[Brief]
Using the data below, return the stretch from the line that contains "bank 0 gets" through the line that contains "10. The x spill.", both included, exactly as it stands and nothing beyond it.

[Data records]
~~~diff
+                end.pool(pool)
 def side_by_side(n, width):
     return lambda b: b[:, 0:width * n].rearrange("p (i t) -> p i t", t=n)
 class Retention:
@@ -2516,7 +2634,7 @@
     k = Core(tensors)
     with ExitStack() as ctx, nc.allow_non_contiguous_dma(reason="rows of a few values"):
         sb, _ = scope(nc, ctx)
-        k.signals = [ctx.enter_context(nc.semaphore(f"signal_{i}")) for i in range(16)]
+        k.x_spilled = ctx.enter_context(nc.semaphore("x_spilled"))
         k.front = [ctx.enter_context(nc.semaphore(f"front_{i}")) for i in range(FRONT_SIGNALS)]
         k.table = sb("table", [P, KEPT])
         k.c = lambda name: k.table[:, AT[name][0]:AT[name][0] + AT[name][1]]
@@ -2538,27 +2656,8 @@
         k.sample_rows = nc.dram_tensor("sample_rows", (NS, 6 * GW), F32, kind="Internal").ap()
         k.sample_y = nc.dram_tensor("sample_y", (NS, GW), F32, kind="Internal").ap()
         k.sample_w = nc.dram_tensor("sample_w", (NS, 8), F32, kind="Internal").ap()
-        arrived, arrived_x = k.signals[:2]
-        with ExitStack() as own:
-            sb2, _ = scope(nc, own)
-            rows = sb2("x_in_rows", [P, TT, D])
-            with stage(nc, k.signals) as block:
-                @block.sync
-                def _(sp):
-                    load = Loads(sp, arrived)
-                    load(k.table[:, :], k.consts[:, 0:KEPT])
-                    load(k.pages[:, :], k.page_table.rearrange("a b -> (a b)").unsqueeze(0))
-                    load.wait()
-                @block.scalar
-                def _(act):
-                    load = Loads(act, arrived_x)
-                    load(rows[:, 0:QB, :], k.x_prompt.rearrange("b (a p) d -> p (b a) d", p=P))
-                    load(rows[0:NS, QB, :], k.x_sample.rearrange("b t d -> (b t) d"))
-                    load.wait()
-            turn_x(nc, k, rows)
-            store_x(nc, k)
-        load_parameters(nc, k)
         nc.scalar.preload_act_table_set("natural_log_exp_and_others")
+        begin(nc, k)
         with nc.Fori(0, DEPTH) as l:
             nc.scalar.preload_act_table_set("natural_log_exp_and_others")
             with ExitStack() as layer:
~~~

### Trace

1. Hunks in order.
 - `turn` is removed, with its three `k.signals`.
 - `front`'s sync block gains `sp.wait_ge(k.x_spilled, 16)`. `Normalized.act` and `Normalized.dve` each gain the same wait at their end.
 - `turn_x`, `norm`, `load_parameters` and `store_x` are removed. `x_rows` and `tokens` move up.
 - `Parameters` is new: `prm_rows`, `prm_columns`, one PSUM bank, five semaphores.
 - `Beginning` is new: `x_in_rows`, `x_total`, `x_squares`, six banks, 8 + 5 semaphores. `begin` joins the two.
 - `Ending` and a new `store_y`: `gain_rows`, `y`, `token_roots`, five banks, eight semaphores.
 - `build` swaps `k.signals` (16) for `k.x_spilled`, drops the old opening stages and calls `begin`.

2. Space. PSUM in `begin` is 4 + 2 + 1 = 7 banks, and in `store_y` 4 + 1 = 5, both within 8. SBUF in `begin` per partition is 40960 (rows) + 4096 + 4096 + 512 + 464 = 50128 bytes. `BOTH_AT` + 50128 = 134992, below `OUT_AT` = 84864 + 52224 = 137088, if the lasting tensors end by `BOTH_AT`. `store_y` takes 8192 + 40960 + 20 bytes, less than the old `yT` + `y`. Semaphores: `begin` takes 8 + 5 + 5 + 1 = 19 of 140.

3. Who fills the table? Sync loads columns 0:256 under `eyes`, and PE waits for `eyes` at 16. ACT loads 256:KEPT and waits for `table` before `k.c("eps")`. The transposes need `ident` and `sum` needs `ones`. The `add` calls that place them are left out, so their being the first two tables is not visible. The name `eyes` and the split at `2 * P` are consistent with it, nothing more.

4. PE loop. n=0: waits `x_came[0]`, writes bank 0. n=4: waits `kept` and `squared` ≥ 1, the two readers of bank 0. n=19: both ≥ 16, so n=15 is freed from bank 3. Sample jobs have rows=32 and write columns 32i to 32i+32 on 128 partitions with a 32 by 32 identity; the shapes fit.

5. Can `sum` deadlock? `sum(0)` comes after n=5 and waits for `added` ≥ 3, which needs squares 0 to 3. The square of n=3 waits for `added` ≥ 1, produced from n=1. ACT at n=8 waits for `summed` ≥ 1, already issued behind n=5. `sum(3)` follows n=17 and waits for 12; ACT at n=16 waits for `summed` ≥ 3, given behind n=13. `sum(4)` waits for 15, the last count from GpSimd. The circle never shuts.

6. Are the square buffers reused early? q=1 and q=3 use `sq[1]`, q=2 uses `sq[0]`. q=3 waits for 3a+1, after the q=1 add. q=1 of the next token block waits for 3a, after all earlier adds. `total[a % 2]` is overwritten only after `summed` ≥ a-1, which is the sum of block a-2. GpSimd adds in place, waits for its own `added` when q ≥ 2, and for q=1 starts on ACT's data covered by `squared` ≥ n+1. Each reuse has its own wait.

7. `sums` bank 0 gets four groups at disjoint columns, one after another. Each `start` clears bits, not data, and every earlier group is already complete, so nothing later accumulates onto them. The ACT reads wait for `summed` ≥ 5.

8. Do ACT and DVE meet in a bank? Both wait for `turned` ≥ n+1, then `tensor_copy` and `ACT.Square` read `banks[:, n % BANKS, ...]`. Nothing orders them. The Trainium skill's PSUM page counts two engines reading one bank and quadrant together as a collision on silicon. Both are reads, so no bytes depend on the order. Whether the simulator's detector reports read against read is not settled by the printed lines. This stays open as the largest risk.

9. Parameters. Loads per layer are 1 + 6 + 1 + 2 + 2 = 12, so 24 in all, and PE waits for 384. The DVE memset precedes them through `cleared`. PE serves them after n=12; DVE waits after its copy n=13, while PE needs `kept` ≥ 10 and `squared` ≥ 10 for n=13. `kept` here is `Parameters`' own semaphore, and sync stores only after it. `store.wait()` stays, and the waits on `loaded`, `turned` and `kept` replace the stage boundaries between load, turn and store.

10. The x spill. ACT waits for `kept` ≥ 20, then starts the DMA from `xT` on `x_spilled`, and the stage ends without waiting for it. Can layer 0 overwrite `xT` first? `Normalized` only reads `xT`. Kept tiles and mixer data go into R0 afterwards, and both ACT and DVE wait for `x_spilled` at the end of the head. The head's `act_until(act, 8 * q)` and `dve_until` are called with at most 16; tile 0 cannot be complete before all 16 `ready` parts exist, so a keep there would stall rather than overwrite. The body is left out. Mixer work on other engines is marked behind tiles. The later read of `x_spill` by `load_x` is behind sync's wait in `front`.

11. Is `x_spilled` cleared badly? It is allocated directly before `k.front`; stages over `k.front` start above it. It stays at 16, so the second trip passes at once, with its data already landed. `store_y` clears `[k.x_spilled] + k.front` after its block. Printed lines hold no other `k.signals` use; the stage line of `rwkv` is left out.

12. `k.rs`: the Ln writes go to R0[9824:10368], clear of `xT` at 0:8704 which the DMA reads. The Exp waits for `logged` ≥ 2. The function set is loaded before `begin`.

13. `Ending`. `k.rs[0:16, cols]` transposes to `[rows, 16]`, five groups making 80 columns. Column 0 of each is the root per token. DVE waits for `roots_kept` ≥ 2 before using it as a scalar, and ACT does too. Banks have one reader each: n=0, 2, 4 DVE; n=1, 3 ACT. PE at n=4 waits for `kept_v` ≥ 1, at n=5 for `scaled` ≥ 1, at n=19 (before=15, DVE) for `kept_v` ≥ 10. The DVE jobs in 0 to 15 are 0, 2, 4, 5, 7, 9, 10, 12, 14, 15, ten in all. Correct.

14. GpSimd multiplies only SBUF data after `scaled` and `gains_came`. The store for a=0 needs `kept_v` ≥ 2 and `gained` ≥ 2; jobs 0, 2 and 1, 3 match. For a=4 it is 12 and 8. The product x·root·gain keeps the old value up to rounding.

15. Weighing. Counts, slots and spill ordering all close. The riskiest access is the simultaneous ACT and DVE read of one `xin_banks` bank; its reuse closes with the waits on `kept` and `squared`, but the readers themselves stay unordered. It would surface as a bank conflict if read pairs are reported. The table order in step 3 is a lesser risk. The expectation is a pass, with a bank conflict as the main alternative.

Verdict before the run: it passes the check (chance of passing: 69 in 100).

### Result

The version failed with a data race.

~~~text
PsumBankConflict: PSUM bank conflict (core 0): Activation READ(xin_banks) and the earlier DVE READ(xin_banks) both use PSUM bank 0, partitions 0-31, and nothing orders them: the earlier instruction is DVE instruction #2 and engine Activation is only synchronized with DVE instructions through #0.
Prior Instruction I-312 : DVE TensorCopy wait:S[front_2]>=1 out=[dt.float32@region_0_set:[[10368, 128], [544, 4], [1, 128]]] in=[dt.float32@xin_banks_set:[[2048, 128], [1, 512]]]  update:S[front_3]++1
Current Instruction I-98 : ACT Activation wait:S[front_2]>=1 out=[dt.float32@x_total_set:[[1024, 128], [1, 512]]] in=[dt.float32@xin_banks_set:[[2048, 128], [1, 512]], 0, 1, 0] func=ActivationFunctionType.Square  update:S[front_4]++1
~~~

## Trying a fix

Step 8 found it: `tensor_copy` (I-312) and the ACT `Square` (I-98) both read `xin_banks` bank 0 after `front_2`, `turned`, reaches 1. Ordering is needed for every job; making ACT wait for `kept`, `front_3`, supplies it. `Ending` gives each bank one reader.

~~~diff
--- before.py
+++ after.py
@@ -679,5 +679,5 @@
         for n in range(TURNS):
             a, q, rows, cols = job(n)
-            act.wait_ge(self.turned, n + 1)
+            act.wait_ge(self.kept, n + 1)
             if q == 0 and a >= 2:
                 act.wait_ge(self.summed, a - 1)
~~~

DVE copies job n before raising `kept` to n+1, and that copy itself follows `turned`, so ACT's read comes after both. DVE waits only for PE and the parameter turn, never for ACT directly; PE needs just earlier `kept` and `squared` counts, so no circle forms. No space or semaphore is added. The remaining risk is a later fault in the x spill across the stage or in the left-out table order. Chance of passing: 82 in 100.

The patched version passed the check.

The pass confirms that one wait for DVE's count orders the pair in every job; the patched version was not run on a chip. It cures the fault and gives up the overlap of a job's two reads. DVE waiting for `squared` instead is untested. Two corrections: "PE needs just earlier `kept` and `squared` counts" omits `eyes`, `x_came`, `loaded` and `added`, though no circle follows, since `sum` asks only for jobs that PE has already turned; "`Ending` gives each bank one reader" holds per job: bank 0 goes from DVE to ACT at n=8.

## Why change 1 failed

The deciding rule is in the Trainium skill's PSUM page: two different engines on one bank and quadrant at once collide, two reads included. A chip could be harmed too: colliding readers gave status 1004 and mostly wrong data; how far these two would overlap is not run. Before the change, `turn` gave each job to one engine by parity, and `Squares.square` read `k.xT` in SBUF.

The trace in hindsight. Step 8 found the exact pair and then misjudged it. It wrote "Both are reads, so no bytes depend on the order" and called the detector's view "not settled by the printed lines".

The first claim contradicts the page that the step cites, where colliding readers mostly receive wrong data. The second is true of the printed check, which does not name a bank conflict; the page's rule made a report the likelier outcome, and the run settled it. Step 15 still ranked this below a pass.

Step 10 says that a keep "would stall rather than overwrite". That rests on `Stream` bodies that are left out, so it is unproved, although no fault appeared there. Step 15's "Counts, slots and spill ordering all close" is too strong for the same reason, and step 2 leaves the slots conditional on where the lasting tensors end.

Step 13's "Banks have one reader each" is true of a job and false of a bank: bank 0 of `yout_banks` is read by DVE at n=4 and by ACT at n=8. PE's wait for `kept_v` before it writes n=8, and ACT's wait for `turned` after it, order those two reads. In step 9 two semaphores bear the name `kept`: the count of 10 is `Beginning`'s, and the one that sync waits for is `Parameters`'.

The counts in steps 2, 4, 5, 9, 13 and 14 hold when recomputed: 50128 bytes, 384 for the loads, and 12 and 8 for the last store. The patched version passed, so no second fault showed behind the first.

[Answer section]
7. `sums` bank 0 gets four groups at disjoint columns, one after another. Each `start` clears bits, not data, and every earlier group is already complete, so nothing later accumulates onto them. The ACT reads wait for `summed` ≥ 5.

8. Do ACT and DVE meet in a bank? Both wait for `turned` ≥ n+1, then `tensor_copy` and `ACT.Square` read `banks[:, n % BANKS, ...]`. Nothing orders them. The Trainium skill's PSUM page counts two engines reading one bank and quadrant together as a collision on silicon. Both are reads, so no bytes depend on the order. Whether the simulator's detector reports read against read is not settled by the printed lines. This stays open as the largest risk.

9. Parameters. Loads per layer are 1 + 6 + 1 + 2 + 2 = 12, so 24 in all, and PE waits for 384. The DVE memset precedes them through `cleared`. PE serves them after n=12; DVE waits after its copy n=13, while PE needs `kept` ≥ 10 and `squared` ≥ 10 for n=13. `kept` here is `Parameters`' own semaphore, and sync stores only after it. `store.wait()` stays, and the waits on `loaded`, `turned` and `kept` replace the stage boundaries between load, turn and store.

10. The x spill. ACT waits for `kept` ≥ 20, then starts the DMA from `xT` on `x_spilled`, and the stage ends without waiting for it. Can layer 0 overwrite `xT` first? `Normalized` only reads `xT`. Kept tiles and mixer data go into R0 afterwards, and both ACT and DVE wait for `x_spilled` at the end of the head. The head's `act_until(act, 8 * q)` and `dve_until` are called with at most 16; tile 0 cannot be complete before all 16 `ready` parts exist, so a keep there would stall rather than overwrite. The body is left out. Mixer work on other engines is marked behind tiles. The later read of `x_spill` by `load_x` is behind sync's wait in `front`.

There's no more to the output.